## Excerpted data

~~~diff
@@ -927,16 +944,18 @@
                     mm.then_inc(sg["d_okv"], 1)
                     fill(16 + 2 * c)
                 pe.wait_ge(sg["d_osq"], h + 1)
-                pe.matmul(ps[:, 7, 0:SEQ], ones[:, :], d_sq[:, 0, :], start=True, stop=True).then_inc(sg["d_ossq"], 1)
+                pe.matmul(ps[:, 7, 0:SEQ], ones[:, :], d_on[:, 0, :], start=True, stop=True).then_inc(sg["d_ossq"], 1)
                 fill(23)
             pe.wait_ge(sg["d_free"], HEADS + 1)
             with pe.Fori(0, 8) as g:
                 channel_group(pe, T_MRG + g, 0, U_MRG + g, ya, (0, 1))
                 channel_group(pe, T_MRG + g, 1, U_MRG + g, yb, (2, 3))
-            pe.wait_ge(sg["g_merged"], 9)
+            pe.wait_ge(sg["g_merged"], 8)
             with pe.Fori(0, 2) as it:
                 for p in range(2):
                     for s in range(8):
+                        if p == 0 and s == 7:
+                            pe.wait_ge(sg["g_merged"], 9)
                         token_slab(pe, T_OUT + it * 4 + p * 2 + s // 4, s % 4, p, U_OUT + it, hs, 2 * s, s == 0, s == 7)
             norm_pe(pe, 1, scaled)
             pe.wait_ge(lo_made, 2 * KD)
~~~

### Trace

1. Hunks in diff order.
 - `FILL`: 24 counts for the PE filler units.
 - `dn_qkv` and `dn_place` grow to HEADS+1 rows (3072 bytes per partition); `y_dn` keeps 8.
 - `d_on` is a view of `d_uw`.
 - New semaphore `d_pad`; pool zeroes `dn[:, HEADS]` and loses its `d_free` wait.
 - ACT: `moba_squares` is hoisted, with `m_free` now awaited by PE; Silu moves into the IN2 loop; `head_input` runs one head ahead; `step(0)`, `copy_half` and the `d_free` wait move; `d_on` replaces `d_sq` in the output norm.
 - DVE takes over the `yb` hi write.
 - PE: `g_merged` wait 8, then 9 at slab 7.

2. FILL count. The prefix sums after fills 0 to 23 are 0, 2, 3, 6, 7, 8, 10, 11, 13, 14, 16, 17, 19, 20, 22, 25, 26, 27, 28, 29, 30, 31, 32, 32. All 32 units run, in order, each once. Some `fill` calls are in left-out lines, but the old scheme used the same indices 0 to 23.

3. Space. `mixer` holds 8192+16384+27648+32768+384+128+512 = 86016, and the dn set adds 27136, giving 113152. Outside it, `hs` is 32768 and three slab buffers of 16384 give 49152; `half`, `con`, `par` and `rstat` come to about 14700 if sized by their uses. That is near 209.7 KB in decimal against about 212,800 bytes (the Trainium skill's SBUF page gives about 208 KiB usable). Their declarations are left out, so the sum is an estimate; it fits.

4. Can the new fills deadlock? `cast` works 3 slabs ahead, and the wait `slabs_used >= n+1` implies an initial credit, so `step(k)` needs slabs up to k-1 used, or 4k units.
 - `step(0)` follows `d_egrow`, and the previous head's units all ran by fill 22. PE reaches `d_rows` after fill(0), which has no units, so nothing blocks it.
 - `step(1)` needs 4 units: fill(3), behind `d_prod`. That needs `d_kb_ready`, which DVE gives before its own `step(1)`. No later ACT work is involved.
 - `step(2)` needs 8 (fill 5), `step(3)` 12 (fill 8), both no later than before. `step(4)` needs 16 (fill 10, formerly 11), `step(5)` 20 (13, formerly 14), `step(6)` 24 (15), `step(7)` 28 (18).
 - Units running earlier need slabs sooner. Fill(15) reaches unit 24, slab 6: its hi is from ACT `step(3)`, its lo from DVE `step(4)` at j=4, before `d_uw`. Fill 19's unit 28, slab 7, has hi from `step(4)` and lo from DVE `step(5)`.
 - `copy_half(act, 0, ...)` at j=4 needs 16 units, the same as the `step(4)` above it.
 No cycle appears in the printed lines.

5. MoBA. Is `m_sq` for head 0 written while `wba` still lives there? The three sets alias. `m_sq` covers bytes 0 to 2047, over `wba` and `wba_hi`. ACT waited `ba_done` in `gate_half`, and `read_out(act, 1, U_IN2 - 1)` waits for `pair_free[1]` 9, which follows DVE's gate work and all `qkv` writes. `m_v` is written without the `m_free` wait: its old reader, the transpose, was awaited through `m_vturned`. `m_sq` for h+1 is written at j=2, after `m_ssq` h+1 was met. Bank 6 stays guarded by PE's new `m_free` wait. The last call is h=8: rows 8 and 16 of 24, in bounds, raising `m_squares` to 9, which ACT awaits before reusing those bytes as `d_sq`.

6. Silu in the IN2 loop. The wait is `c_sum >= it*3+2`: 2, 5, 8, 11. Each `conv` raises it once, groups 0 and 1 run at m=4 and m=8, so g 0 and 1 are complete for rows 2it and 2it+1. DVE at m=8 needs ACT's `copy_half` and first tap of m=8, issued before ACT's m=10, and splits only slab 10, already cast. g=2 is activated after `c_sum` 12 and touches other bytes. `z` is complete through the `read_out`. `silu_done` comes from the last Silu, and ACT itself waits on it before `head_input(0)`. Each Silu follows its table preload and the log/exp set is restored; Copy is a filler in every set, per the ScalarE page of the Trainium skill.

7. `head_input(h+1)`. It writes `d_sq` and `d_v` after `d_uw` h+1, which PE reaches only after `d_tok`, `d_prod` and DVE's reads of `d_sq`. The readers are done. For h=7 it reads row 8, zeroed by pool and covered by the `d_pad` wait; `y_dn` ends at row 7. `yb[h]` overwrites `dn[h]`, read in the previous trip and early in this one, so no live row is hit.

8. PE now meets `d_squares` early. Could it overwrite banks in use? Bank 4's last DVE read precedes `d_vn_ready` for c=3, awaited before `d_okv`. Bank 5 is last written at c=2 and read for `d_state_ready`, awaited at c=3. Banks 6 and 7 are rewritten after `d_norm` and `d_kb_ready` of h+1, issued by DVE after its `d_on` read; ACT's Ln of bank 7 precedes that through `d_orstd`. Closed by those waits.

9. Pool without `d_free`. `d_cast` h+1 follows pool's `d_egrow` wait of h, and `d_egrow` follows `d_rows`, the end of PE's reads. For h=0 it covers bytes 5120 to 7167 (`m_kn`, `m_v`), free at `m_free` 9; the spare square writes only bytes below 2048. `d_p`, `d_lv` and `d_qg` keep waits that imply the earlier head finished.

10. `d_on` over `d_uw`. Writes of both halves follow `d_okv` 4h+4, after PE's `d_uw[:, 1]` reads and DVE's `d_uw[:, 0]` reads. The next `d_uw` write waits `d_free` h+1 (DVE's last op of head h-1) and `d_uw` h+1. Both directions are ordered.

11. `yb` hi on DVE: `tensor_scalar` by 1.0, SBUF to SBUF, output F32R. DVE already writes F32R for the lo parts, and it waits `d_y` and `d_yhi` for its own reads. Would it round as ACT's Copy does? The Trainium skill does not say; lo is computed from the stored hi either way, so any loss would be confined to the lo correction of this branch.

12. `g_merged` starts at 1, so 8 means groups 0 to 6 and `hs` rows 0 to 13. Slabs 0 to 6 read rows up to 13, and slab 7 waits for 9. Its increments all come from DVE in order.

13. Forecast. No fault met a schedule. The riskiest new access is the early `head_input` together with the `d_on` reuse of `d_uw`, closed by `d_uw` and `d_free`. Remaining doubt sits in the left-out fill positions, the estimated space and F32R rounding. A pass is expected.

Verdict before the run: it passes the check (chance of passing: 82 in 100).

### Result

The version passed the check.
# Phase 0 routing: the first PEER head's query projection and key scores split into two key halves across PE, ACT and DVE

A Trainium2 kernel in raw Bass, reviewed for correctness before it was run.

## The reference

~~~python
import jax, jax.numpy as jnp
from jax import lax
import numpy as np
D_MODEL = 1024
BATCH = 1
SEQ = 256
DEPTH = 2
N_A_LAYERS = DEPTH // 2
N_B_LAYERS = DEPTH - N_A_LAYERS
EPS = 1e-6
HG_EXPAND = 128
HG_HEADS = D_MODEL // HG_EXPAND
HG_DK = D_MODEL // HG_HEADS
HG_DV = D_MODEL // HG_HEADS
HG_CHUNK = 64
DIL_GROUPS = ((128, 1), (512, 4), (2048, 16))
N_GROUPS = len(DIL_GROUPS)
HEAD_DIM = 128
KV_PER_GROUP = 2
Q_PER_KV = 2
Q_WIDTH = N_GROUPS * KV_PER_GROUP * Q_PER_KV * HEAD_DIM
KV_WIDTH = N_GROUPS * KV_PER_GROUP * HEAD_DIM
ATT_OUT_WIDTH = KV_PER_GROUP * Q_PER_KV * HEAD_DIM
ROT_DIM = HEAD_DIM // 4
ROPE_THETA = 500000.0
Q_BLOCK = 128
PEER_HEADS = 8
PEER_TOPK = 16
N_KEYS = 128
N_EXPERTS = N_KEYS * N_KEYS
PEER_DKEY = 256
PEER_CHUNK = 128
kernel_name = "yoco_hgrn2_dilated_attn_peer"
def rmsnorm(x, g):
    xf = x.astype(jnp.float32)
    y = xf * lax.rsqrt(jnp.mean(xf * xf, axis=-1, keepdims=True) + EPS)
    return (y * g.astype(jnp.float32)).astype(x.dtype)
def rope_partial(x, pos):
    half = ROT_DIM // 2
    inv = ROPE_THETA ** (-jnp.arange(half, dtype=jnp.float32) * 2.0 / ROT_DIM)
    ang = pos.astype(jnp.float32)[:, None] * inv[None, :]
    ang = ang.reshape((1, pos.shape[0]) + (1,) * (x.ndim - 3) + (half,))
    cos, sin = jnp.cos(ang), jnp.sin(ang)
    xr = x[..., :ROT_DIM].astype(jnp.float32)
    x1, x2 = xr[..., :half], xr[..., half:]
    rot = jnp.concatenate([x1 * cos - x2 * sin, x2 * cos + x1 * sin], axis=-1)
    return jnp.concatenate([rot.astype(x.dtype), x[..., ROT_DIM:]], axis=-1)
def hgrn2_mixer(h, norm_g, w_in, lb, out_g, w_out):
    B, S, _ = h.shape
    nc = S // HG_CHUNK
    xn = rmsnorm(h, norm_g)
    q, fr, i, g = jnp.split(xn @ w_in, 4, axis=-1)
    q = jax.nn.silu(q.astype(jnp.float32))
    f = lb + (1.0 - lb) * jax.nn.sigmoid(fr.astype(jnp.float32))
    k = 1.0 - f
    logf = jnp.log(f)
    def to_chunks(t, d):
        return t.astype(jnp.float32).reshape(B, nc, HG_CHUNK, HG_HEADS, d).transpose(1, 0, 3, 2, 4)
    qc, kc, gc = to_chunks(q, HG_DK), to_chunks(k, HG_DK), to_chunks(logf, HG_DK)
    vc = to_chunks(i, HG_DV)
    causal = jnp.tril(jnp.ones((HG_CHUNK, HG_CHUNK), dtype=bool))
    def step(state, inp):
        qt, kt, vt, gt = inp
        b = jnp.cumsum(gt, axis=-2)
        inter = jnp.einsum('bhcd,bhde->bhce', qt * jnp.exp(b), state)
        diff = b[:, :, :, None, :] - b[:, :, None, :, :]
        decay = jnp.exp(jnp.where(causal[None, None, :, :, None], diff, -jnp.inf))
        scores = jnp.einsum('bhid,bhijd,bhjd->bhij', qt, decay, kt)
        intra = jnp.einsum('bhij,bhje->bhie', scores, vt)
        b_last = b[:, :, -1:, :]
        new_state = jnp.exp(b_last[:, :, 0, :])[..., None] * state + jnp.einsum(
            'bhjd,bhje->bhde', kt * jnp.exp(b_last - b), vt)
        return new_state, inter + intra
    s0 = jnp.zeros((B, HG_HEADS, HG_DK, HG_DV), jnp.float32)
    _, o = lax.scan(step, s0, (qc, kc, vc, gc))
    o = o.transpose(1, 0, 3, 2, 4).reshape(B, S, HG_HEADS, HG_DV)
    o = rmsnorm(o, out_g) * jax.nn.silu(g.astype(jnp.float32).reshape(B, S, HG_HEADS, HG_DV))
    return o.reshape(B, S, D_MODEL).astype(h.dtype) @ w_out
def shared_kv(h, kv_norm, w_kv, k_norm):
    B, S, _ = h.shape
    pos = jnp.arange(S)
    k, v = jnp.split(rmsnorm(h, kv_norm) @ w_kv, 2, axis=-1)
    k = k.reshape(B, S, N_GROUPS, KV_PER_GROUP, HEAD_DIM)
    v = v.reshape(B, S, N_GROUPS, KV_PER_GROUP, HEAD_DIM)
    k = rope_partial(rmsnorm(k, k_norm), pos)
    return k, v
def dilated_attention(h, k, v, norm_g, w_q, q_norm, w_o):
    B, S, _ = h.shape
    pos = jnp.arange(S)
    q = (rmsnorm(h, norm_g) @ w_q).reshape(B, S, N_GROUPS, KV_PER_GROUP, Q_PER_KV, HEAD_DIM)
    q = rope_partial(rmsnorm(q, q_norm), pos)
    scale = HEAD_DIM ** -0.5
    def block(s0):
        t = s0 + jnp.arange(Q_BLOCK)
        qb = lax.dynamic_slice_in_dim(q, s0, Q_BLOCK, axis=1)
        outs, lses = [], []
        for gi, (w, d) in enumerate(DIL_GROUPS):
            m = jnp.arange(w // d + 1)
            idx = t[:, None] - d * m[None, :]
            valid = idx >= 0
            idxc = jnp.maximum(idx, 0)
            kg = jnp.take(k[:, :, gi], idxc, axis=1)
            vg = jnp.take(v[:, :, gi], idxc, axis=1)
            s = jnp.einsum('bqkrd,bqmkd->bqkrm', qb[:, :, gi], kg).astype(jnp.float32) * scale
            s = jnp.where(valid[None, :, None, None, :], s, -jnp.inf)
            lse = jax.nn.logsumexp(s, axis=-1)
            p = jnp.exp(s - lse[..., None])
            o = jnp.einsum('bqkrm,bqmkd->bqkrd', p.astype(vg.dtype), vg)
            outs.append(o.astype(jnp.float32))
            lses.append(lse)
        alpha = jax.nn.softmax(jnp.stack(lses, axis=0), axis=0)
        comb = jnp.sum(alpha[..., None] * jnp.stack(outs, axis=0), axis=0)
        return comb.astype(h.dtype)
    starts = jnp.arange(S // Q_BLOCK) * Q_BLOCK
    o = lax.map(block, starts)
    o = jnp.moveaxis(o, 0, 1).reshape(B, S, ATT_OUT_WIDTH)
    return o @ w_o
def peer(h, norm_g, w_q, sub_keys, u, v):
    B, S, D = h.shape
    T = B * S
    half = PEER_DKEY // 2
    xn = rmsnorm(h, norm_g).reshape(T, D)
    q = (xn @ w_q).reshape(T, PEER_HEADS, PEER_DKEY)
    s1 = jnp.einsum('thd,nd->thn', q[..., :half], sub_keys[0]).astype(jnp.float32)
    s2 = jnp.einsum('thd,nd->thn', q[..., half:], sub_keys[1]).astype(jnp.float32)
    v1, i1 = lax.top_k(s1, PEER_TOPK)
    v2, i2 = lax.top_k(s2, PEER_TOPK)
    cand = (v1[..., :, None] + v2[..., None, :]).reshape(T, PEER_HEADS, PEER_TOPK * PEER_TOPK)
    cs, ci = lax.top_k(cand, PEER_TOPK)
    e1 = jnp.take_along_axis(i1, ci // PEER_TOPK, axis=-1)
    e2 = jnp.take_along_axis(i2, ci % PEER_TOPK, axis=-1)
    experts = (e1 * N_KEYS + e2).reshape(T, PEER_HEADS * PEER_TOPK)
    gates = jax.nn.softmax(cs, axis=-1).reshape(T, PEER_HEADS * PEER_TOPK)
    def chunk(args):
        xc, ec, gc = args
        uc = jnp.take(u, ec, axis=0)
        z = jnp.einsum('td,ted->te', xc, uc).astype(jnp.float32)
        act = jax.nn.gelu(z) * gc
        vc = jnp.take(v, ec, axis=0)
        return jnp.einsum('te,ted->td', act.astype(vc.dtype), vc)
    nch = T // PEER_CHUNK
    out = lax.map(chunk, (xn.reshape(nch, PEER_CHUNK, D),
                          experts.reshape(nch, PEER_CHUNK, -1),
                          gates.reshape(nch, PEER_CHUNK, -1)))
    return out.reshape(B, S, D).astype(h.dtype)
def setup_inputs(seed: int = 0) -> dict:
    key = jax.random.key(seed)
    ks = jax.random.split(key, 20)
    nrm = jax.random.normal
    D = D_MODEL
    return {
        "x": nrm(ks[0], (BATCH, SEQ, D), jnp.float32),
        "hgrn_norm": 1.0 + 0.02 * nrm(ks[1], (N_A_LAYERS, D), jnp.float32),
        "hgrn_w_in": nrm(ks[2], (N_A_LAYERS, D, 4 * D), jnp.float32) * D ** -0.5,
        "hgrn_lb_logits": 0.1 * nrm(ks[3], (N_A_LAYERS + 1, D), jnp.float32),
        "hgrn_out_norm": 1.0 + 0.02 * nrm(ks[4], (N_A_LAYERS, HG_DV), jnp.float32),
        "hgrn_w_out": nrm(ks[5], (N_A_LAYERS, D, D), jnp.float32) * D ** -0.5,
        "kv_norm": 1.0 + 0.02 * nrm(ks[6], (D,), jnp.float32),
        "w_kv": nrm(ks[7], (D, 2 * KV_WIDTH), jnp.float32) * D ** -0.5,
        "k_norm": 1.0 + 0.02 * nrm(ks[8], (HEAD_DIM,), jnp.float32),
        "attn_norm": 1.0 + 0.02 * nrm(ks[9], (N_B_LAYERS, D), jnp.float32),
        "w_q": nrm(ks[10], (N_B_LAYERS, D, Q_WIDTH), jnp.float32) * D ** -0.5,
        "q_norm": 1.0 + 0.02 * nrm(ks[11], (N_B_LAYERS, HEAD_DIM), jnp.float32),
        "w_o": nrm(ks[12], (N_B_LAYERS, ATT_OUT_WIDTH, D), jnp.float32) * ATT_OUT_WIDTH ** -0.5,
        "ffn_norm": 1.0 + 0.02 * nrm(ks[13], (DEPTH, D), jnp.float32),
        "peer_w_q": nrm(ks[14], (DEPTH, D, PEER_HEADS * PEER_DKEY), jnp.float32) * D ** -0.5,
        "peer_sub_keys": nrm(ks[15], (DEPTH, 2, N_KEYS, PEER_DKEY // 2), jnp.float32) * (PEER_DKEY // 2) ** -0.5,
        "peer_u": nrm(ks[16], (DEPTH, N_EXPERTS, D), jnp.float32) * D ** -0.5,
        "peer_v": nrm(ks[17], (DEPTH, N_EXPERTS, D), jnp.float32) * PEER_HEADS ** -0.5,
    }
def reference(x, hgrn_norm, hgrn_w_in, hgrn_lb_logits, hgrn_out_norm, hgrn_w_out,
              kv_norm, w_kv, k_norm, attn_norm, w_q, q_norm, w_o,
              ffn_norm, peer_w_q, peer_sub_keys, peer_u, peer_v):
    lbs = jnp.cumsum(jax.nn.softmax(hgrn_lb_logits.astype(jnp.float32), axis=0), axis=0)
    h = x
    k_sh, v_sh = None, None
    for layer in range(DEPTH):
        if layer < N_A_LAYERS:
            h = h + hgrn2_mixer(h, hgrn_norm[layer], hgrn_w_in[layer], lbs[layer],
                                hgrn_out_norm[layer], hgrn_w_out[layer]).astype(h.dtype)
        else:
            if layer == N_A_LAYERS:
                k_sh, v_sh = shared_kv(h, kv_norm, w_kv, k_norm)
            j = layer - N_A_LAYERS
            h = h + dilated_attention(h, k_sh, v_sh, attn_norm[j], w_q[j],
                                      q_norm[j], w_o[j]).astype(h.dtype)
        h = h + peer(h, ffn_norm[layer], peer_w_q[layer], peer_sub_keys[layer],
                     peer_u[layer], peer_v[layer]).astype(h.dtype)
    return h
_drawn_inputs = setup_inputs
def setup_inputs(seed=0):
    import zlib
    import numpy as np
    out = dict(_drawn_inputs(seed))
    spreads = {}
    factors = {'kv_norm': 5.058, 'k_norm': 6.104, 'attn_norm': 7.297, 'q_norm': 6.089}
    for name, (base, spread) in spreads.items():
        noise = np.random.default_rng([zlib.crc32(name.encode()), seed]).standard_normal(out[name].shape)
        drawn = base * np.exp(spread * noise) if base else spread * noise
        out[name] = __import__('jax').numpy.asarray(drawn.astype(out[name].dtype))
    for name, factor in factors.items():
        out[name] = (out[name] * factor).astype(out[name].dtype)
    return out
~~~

## What you will do
Check each line above for the word "used", and copy the lines where it appears.

## Your solution
2. FILL count. The prefix sums after fills 0 to 23 are 0, 2, 3, 6, 7, 8, 10, 11, 13, 14, 16, 17, 19, 20, 22, 25, 26, 27, 28, 29, 30, 31, 32, 32. All 32 units run, in order, each once. Some `fill` calls are in left-out lines, but the old scheme used the same indices 0 to 23.
4. Can the new fills deadlock? `cast` works 3 slabs ahead, and the wait `slabs_used >= n+1` implies an initial credit, so `step(k)` needs slabs up to k-1 used, or 4k units.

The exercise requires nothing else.